>>>>>
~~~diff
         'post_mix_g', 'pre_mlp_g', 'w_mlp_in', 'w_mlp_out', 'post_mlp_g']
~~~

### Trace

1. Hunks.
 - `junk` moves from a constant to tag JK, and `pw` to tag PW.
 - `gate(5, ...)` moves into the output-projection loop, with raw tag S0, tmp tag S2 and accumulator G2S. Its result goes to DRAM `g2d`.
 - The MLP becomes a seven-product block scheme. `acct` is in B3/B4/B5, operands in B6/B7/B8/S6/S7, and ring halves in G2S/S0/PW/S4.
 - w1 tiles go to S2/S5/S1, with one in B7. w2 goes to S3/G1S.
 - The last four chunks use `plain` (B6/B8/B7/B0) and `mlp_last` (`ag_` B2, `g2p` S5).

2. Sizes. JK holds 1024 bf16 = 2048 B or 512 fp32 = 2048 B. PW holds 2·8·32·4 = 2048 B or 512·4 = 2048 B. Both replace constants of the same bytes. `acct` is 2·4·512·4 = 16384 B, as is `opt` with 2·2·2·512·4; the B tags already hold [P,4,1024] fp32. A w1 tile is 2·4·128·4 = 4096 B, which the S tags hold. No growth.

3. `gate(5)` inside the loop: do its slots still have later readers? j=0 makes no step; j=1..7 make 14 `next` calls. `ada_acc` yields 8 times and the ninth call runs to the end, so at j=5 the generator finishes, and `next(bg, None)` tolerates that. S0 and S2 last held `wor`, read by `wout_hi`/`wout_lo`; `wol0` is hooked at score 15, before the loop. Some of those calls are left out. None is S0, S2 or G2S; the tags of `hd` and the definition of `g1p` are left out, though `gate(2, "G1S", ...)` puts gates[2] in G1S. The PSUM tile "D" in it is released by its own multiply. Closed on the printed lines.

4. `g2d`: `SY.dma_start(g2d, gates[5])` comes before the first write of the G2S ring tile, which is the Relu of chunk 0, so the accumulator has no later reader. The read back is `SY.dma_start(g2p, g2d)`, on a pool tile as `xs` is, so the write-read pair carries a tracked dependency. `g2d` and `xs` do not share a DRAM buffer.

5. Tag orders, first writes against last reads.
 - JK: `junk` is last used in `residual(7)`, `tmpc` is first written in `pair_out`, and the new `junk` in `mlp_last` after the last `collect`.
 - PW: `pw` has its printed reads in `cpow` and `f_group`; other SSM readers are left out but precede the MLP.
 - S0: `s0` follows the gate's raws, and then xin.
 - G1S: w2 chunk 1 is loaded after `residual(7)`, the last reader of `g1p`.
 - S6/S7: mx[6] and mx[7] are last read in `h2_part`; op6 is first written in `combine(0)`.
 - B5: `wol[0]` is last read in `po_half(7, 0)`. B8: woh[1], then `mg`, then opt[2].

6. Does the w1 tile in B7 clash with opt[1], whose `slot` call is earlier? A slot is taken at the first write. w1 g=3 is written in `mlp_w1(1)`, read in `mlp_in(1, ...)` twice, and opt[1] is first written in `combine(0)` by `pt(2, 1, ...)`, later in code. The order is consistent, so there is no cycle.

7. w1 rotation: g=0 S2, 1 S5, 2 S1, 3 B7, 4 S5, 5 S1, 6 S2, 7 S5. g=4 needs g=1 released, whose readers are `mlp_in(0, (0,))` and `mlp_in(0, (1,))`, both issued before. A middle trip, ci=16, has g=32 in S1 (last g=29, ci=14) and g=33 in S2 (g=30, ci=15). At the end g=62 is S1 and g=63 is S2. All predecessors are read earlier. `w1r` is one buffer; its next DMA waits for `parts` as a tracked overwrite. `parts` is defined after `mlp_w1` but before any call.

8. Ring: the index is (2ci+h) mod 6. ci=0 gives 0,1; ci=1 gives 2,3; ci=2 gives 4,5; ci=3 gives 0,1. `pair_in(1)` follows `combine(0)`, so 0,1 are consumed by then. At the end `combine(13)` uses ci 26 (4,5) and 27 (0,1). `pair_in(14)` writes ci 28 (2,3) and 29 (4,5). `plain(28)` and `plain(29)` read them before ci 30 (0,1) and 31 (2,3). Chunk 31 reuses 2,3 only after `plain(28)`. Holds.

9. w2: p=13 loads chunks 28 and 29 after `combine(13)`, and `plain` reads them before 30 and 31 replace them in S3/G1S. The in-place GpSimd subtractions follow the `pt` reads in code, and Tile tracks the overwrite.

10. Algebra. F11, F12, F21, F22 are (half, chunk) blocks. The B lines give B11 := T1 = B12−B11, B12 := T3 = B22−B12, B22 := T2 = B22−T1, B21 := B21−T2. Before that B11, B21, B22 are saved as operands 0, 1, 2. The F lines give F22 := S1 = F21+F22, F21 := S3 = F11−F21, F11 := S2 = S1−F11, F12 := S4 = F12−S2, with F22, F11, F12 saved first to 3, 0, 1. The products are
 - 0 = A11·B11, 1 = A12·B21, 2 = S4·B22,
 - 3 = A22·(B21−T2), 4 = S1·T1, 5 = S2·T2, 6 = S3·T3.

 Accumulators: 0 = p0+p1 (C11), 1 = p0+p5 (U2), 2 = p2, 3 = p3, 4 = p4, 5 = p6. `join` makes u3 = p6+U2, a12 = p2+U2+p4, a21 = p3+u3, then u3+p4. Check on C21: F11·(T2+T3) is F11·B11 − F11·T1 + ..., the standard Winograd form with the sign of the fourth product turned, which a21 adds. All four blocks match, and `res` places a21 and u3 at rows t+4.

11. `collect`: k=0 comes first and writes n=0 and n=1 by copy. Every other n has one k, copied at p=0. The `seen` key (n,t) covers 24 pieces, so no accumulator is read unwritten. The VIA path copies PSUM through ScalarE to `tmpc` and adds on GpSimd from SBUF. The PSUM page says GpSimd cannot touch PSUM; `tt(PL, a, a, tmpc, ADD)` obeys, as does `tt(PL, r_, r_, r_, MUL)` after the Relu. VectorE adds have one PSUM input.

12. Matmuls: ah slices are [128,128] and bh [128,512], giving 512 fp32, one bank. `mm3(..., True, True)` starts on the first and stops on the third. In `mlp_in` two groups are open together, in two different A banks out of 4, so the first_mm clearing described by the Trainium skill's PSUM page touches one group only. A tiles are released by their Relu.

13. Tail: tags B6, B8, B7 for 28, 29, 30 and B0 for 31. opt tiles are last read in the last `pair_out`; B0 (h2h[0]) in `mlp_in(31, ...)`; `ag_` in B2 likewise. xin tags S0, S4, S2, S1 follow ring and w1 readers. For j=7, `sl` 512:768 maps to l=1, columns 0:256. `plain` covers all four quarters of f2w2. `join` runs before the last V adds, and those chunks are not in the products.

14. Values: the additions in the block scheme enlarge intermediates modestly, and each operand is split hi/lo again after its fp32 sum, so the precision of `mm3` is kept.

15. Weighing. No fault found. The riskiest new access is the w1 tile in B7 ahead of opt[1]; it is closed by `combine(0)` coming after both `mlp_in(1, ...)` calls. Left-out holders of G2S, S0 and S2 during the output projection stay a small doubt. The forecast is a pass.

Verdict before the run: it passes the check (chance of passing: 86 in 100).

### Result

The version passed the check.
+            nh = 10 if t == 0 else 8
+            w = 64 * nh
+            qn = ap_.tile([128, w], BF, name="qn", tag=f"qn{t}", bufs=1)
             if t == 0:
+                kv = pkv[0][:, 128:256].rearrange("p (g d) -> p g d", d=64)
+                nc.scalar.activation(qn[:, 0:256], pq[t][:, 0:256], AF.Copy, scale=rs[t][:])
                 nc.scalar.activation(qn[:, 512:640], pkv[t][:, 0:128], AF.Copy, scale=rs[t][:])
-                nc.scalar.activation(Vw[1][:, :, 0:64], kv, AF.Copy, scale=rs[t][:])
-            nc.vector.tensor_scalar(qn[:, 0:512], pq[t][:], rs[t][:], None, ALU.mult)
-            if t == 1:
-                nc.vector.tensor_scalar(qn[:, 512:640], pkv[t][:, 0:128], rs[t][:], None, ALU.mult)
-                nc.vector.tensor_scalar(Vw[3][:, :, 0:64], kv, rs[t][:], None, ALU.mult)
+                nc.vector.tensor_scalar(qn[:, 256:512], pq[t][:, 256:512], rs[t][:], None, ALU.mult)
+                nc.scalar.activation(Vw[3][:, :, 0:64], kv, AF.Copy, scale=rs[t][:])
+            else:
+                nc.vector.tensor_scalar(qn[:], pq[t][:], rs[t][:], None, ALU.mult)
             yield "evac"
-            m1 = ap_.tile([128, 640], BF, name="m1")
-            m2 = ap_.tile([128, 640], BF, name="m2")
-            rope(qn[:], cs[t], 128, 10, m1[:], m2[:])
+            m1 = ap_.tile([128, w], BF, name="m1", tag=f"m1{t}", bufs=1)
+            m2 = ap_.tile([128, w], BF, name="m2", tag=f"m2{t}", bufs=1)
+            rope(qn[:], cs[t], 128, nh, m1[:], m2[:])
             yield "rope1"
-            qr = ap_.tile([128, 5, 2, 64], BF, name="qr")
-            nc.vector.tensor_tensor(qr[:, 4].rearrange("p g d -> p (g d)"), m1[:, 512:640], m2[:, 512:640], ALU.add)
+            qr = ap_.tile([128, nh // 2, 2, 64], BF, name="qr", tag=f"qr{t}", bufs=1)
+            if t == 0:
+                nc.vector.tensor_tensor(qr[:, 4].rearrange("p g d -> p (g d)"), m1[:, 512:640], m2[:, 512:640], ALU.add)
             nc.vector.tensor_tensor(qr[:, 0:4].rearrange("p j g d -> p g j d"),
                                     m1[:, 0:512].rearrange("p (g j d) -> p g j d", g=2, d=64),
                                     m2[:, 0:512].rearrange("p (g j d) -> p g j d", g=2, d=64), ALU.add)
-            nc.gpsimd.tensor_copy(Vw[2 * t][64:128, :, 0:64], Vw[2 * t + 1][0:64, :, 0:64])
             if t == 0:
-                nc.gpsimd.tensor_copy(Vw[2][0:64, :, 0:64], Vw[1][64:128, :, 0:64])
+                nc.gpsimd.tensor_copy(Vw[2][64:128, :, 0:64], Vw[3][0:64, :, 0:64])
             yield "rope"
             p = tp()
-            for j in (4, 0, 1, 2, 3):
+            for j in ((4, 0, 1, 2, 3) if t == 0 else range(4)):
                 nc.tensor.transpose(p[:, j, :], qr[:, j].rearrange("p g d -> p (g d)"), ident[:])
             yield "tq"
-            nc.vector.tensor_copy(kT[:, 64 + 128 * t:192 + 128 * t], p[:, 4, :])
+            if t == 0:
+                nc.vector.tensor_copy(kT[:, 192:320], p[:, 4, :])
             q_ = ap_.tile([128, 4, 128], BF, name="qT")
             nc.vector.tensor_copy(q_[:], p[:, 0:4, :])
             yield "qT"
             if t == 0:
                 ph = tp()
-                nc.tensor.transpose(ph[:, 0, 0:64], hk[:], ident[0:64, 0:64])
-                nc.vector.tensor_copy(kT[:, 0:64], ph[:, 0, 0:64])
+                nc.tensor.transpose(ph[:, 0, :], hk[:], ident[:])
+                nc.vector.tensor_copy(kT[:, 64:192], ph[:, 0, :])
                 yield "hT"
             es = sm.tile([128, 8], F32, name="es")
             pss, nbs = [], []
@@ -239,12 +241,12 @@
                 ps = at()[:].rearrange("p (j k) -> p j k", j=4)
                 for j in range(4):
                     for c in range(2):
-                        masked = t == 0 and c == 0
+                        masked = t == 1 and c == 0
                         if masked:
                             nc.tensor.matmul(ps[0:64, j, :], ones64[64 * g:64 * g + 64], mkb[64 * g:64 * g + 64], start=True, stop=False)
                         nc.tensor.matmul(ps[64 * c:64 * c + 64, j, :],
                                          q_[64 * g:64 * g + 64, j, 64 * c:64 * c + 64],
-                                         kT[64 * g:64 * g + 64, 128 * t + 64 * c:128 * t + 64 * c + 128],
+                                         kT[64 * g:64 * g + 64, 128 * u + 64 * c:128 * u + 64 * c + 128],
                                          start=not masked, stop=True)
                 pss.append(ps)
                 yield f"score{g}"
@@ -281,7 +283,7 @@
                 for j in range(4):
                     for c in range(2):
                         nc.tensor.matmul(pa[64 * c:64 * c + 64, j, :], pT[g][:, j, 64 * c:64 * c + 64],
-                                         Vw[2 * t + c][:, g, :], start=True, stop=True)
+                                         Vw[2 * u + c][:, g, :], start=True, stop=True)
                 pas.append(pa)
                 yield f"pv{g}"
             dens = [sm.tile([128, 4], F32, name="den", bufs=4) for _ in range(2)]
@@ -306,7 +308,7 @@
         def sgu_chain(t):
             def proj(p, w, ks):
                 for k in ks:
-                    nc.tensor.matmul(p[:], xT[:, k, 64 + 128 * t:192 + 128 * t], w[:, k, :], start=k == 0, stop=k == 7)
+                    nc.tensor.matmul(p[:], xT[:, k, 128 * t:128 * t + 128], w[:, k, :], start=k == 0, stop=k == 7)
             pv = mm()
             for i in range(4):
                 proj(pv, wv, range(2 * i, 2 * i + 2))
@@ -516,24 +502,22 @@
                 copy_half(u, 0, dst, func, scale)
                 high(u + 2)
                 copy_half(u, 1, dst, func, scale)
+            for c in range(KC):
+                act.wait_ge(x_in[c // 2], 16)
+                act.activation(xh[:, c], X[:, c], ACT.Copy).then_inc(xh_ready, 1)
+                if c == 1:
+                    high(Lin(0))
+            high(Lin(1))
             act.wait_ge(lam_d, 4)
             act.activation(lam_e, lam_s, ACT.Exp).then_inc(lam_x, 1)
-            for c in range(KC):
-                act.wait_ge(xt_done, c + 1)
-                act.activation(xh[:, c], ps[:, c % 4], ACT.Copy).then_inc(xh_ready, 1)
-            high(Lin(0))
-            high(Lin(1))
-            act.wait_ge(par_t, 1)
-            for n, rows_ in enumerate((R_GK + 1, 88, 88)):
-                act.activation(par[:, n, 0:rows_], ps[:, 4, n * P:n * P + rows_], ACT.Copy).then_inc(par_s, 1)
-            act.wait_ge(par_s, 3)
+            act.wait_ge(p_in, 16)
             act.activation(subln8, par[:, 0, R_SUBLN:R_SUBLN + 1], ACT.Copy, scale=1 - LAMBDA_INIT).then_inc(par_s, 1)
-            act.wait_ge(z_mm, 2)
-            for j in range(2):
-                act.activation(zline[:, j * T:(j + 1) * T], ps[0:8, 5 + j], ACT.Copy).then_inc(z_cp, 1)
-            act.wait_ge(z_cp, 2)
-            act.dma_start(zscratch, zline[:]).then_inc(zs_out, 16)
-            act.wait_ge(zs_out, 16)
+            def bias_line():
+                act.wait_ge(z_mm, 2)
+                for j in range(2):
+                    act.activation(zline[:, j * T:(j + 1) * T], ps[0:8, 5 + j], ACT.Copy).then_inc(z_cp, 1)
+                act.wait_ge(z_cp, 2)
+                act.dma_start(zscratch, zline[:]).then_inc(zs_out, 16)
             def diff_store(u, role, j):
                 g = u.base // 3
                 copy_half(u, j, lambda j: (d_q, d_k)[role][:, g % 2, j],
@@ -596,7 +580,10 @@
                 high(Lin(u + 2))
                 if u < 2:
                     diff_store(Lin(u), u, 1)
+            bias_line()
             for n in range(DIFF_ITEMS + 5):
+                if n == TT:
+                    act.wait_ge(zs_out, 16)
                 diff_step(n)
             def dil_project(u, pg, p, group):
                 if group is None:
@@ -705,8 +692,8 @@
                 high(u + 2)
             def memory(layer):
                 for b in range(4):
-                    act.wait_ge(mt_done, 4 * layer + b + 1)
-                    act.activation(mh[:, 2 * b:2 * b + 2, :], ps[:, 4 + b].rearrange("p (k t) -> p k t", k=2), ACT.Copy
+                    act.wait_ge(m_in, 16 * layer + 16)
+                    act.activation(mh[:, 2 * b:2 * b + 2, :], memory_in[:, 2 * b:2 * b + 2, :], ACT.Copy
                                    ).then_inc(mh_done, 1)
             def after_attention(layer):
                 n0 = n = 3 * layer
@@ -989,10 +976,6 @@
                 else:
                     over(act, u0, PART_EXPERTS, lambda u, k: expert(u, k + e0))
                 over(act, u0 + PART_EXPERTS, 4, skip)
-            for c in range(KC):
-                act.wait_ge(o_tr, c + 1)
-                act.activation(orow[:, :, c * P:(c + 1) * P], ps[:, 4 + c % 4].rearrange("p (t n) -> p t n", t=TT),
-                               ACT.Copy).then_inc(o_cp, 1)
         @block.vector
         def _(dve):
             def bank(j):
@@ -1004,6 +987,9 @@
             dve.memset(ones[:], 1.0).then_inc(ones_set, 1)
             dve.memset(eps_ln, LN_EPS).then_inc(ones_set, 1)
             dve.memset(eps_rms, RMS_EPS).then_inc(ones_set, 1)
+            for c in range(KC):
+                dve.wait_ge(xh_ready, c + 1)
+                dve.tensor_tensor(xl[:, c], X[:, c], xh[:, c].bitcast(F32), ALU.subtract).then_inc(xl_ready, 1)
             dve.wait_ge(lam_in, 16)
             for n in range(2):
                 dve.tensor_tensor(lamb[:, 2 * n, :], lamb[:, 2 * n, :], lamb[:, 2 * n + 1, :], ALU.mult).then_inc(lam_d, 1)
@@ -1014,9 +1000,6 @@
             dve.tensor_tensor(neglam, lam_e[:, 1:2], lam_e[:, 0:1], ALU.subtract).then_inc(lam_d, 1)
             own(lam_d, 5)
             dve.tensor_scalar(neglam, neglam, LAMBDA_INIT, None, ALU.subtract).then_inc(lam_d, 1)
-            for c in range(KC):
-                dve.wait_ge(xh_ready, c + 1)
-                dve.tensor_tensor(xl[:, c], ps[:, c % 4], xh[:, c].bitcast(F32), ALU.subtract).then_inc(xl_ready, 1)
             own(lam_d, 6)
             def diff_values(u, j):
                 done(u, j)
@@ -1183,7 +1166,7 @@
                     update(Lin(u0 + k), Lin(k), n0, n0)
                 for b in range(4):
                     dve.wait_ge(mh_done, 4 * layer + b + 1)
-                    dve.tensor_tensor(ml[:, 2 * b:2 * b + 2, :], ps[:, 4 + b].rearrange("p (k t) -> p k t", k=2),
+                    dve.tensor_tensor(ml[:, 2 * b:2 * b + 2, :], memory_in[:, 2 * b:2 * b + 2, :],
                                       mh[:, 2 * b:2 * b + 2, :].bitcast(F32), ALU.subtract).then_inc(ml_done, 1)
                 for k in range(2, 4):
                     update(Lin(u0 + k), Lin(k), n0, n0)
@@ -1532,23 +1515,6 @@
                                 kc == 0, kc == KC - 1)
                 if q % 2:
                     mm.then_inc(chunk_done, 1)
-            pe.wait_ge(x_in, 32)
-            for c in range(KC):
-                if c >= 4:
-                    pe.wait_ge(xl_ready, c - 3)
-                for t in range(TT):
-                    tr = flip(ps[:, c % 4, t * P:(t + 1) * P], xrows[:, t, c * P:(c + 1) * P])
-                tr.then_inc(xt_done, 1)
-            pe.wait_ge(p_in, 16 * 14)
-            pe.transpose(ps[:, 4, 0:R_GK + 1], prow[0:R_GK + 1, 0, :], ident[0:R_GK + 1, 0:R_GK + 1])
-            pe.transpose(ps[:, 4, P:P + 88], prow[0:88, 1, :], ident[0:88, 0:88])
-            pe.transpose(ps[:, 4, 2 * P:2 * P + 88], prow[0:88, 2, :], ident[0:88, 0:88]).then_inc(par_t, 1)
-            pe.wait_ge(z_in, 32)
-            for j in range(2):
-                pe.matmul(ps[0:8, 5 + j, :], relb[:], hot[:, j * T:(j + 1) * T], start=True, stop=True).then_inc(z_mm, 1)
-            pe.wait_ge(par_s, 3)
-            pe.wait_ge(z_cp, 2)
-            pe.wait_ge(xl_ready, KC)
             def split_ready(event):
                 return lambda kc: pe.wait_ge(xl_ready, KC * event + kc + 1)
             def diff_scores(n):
<<<<<
WORK ITEM: Start with the line above that contains "5. Tag orders, first" and end with the line that contains "6. Does the". Write out those lines exactly, and only those.

RESULT OF THE EXERCISE:
5. Tag orders, first writes against last reads.
 - JK: `junk` is last used in `residual(7)`, `tmpc` is first written in `pair_out`, and the new `junk` in `mlp_last` after the last `collect`.
 - PW: `pw` has its printed reads in `cpow` and `f_group`; other SSM readers are left out but precede the MLP.
 - S0: `s0` follows the gate's raws, and then xin.
 - G1S: w2 chunk 1 is loaded after `residual(7)`, the last reader of `g1p`.
 - S6/S7: mx[6] and mx[7] are last read in `h2_part`; op6 is first written in `combine(0)`.
 - B5: `wol[0]` is last read in `po_half(7, 0)`. B8: woh[1], then `mg`, then opt[2].

6. Does the w1 tile in B7 clash with opt[1], whose `slot` call is earlier? A slot is taken at the first write. w1 g=3 is written in `mlp_w1(1)`, read in `mlp_in(1, ...)` twice, and opt[1] is first written in `combine(0)` by `pt(2, 1, ...)`, later in code. The order is consistent, so there is no cycle.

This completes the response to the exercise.